─── STORED DATA ───

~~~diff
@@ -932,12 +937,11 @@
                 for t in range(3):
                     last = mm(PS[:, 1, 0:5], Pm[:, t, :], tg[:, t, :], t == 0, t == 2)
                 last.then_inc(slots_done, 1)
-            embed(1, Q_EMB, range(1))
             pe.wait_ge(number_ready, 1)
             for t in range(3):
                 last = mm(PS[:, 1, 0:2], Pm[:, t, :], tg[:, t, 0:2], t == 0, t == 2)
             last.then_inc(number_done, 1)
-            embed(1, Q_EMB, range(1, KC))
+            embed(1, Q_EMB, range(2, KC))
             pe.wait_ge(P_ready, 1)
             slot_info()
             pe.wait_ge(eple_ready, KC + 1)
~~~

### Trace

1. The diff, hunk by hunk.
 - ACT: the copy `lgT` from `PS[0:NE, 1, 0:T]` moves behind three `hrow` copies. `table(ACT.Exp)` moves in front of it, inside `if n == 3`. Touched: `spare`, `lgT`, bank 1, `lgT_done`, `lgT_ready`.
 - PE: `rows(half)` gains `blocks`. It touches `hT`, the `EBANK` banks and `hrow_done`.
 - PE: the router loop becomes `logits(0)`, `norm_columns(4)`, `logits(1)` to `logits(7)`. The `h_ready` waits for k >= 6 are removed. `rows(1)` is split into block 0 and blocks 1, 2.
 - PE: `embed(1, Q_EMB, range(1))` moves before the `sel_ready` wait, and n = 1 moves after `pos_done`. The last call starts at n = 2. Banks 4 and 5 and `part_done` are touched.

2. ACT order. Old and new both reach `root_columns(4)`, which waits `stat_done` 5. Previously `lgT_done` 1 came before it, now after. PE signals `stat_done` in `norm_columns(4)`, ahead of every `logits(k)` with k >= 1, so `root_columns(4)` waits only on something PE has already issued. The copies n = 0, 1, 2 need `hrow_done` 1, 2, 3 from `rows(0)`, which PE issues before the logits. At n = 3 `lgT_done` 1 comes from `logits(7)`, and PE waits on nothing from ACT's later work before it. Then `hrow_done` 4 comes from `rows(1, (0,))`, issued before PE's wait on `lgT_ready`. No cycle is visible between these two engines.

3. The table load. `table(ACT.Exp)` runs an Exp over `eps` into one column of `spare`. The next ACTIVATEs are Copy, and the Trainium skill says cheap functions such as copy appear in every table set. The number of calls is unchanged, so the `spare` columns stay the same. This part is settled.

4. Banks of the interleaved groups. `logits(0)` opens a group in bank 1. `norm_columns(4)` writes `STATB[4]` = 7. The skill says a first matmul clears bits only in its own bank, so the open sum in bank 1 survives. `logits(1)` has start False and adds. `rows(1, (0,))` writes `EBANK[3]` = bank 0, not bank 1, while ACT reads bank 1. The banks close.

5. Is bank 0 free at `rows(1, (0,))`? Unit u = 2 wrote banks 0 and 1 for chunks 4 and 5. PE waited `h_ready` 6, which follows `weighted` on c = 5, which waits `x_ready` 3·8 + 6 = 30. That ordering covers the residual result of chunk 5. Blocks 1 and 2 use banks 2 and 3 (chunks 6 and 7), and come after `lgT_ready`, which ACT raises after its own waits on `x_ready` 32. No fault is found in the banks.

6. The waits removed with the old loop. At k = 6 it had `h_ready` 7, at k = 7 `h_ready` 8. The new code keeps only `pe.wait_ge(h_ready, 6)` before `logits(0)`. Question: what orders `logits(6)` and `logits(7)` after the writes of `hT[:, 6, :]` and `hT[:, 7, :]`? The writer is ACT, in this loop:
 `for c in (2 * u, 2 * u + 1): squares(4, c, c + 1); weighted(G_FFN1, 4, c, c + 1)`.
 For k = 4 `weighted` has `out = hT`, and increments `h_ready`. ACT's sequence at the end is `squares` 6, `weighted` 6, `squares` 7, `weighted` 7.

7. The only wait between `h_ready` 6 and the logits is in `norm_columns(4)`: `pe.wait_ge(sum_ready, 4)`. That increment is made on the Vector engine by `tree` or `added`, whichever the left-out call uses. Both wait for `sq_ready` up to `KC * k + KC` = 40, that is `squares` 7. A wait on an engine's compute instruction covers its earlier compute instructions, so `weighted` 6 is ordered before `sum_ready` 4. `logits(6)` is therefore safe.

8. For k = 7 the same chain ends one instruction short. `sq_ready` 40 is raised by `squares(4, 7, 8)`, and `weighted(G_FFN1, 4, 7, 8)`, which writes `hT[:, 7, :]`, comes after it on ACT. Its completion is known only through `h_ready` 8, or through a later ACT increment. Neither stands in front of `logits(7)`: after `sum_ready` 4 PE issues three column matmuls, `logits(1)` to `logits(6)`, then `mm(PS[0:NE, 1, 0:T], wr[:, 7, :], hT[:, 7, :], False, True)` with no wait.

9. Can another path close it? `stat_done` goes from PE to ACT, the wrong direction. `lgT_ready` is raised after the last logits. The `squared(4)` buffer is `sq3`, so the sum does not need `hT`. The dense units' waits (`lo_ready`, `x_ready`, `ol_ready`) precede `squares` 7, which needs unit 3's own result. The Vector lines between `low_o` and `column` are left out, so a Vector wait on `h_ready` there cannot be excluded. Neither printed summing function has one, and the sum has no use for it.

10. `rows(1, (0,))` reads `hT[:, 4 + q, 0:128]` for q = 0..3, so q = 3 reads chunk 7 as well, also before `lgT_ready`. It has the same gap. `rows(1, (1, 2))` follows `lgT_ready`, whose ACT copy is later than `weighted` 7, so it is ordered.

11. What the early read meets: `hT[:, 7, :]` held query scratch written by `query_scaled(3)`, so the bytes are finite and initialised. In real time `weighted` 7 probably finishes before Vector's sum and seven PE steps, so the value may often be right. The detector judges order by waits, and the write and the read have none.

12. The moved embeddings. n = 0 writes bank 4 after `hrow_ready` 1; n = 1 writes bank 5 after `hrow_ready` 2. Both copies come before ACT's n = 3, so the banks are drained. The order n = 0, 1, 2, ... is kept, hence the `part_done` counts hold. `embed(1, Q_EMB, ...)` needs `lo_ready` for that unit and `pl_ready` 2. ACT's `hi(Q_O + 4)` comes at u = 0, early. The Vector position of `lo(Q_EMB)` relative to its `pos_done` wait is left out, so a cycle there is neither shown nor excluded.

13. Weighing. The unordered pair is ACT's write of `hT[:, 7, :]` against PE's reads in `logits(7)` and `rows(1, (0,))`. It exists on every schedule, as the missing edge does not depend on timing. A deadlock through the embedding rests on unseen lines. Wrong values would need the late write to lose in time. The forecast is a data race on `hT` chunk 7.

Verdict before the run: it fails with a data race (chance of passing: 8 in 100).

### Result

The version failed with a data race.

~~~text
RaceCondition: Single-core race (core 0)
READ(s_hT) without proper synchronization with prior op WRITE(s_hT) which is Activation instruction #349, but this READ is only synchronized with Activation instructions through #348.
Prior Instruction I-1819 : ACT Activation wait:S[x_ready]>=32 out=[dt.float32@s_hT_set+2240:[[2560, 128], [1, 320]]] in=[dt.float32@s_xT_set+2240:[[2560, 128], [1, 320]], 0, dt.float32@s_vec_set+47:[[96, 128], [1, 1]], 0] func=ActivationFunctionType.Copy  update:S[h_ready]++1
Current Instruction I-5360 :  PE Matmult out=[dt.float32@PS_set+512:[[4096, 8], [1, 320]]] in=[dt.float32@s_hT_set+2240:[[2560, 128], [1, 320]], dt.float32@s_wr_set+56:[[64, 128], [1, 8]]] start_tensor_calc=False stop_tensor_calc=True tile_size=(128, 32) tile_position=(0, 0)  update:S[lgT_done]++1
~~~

───

(GOAL OF THE EXERCISE): The answer must be all the lines above that hold the word "moves".

(ANSWER TO THIS TASK):
 - ACT: the copy `lgT` from `PS[0:NE, 1, 0:T]` moves behind three `hrow` copies. `table(ACT.Exp)` moves in front of it, inside `if n == 3`. Touched: `spare`, `lgT`, bank 1, `lgT_done`, `lgT_ready`.
 - PE: `embed(1, Q_EMB, range(1))` moves before the `sel_ready` wait, and n = 1 moves after `pos_done`. The last call starts at n = 2. Banks 4 and 5 and `part_done` are touched.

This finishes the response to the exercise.